Items from a data source

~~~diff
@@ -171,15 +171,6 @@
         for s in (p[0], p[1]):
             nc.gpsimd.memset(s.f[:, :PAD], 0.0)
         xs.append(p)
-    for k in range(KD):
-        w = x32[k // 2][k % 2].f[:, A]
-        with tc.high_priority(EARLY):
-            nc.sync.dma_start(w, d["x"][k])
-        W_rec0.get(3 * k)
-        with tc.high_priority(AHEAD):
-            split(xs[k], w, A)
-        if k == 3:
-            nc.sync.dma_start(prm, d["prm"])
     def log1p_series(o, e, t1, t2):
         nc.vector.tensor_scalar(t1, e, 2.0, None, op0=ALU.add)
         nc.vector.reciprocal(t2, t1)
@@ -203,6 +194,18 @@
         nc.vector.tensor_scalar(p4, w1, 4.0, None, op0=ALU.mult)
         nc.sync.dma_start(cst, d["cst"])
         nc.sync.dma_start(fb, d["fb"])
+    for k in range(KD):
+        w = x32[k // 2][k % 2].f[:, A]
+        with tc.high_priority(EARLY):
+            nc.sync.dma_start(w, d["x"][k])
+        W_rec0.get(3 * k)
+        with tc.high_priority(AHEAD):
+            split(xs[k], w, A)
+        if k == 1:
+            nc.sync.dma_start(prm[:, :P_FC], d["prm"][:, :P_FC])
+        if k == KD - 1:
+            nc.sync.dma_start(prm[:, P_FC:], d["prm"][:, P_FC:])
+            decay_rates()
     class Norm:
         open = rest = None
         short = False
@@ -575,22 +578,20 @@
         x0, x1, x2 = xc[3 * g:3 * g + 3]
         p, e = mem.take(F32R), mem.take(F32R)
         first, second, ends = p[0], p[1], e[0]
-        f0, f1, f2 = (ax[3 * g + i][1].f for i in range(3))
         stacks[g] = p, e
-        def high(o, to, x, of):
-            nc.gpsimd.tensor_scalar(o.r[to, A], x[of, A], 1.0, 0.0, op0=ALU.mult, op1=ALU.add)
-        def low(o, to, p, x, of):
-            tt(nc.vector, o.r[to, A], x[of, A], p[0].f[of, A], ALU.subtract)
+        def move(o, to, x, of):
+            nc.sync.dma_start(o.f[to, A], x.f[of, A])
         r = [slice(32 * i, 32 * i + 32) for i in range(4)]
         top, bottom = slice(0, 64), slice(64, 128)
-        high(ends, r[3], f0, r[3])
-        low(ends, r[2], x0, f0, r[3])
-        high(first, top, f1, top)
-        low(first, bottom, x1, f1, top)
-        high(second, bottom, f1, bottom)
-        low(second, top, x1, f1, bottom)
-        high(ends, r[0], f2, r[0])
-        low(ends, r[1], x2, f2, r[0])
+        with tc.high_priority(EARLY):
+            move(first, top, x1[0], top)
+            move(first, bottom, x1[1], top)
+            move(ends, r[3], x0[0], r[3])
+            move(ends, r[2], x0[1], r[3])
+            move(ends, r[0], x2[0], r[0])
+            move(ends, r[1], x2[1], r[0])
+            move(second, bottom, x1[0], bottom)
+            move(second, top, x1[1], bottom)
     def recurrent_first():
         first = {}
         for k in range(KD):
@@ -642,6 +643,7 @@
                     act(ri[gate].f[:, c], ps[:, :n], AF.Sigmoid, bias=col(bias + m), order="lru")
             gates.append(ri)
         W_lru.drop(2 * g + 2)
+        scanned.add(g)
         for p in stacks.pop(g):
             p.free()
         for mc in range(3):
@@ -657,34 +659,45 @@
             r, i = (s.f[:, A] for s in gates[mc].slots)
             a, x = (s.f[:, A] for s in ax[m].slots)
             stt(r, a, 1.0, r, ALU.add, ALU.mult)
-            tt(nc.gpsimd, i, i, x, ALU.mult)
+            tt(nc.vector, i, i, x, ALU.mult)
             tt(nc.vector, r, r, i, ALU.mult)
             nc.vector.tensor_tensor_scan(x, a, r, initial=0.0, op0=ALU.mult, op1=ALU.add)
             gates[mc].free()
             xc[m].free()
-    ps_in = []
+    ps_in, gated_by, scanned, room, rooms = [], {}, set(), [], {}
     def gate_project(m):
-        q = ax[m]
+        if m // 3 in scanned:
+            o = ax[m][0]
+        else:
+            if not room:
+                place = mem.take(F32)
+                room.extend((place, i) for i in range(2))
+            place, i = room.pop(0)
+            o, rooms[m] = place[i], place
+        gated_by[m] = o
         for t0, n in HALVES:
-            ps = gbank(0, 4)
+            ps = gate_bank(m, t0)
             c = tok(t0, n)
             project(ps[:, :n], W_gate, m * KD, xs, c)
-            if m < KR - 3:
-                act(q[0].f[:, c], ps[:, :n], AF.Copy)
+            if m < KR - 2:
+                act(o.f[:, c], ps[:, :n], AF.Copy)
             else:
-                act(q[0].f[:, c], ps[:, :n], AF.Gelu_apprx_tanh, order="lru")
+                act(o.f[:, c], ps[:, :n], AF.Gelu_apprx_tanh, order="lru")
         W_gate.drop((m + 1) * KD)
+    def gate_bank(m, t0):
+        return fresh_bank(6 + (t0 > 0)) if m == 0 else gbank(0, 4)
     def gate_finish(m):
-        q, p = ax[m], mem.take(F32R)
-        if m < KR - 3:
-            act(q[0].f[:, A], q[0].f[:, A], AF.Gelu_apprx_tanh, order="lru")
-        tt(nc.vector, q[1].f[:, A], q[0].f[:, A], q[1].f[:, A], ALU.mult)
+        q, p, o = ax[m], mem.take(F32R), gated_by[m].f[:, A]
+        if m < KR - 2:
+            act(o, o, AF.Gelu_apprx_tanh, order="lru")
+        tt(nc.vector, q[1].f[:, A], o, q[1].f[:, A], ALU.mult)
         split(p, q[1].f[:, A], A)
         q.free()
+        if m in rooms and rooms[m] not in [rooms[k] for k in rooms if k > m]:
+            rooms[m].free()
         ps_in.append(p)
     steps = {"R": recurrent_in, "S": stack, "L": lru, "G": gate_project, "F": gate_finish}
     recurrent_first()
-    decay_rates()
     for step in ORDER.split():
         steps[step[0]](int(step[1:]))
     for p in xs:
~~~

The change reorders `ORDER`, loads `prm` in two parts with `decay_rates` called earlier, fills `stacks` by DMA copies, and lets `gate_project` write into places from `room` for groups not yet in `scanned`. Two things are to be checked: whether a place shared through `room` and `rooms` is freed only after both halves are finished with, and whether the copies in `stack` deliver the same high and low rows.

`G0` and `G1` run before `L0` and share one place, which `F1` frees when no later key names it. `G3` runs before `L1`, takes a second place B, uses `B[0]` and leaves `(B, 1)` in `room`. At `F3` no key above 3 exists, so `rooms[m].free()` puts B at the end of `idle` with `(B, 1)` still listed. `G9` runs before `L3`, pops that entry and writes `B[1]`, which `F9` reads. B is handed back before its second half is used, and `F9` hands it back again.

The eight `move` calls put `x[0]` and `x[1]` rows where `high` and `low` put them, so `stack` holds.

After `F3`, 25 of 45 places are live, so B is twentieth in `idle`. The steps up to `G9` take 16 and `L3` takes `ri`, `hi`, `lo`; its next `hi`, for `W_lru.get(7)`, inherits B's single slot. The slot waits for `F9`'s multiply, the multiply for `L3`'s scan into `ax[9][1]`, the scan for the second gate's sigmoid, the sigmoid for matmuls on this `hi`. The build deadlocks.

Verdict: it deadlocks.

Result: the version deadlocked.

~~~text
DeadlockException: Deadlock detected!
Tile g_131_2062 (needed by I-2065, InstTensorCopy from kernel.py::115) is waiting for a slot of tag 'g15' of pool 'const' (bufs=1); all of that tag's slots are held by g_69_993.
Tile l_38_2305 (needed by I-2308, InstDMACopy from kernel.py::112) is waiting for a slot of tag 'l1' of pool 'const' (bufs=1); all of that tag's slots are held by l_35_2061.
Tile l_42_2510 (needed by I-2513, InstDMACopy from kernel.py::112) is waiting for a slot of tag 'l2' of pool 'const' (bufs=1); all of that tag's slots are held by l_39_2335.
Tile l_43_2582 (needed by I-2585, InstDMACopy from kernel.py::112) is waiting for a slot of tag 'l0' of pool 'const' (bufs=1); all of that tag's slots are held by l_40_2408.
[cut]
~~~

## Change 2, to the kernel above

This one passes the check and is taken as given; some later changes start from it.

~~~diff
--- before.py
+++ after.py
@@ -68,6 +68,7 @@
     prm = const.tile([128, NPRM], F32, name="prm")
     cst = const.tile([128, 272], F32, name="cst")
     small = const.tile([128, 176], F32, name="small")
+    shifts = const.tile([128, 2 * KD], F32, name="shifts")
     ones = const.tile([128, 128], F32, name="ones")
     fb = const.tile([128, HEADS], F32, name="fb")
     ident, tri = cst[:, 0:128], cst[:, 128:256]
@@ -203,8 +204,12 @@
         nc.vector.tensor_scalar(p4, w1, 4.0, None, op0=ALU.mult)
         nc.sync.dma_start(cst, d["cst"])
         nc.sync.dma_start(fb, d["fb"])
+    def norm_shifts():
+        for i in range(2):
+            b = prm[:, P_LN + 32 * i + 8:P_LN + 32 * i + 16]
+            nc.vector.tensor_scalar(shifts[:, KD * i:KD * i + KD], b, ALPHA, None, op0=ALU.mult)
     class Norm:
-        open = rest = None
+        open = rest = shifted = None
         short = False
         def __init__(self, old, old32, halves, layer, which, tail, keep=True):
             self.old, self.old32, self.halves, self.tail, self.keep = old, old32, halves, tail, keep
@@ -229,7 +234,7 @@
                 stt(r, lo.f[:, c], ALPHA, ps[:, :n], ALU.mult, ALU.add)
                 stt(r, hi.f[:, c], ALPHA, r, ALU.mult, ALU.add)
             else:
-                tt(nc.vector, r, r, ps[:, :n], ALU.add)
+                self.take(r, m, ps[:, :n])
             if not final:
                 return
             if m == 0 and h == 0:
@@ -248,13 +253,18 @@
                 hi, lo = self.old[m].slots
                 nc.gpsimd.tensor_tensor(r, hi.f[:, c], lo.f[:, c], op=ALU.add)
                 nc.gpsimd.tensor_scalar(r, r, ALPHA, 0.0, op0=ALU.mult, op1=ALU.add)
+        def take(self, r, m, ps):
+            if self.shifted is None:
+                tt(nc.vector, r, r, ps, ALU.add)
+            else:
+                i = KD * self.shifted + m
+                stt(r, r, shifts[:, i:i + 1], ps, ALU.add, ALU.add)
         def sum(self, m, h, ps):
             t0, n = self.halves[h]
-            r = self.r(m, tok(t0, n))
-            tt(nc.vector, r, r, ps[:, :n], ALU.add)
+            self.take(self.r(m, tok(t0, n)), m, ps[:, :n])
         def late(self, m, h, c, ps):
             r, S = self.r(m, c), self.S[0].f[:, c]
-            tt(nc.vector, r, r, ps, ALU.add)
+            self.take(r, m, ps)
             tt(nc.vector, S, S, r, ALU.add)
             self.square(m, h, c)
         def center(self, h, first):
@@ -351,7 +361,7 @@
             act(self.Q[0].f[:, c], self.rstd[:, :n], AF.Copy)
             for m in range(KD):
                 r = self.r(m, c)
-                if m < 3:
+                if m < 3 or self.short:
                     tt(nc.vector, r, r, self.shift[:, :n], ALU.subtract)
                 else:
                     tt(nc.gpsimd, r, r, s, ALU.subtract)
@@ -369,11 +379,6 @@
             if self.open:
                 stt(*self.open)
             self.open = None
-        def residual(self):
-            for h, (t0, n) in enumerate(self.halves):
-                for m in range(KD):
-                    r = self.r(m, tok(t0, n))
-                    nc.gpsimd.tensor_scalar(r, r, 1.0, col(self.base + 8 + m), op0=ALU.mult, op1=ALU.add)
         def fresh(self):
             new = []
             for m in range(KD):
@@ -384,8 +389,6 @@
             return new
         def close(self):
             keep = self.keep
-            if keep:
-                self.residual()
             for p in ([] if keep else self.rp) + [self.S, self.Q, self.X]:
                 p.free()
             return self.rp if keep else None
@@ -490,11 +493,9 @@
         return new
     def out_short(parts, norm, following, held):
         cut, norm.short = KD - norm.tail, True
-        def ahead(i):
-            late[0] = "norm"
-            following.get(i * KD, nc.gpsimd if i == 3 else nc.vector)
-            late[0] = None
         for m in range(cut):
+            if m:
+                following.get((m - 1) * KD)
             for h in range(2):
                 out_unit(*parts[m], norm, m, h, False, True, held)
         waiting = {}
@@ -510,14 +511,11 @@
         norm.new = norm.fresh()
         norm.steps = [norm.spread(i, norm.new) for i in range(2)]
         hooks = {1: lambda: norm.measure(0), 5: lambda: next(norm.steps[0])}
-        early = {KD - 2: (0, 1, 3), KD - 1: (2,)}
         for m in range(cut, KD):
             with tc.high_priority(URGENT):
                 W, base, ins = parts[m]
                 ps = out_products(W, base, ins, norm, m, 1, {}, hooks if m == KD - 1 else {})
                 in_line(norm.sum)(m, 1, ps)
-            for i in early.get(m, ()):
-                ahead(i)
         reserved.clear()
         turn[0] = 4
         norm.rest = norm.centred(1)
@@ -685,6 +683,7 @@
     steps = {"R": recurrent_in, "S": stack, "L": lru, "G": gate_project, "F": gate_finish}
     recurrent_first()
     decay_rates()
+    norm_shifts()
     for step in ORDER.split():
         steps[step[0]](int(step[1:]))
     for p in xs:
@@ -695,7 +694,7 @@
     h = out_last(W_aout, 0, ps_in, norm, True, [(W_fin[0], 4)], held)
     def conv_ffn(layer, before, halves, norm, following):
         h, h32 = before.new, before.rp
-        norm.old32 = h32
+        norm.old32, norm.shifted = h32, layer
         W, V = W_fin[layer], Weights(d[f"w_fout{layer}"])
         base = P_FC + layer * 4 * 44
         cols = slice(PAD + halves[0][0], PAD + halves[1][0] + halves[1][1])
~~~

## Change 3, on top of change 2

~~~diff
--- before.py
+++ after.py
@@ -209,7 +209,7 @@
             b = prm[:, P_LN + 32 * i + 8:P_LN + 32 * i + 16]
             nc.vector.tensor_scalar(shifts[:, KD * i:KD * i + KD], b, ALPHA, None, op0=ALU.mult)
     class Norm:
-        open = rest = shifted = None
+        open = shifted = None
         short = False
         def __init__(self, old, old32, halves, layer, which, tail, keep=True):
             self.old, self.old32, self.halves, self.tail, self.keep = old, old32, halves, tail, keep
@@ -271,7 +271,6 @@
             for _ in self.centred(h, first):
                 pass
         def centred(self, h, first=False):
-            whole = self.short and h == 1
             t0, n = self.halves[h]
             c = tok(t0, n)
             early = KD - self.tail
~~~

EXERCISE INSTRUCTIONS :: Whenever a line of the records holds the string "needed", pick it out and copy it.

SOLUTION TO THIS EXERCISE ::
Tile g_131_2062 (needed by I-2065, InstTensorCopy from kernel.py::115) is waiting for a slot of tag 'g15' of pool 'const' (bufs=1); all of that tag's slots are held by g_69_993.
Tile l_38_2305 (needed by I-2308, InstDMACopy from kernel.py::112) is waiting for a slot of tag 'l1' of pool 'const' (bufs=1); all of that tag's slots are held by l_35_2061.
Tile l_42_2510 (needed by I-2513, InstDMACopy from kernel.py::112) is waiting for a slot of tag 'l2' of pool 'const' (bufs=1); all of that tag's slots are held by l_39_2335.
Tile l_43_2582 (needed by I-2585, InstDMACopy from kernel.py::112) is waiting for a slot of tag 'l0' of pool 'const' (bufs=1); all of that tag's slots are held by l_40_2408.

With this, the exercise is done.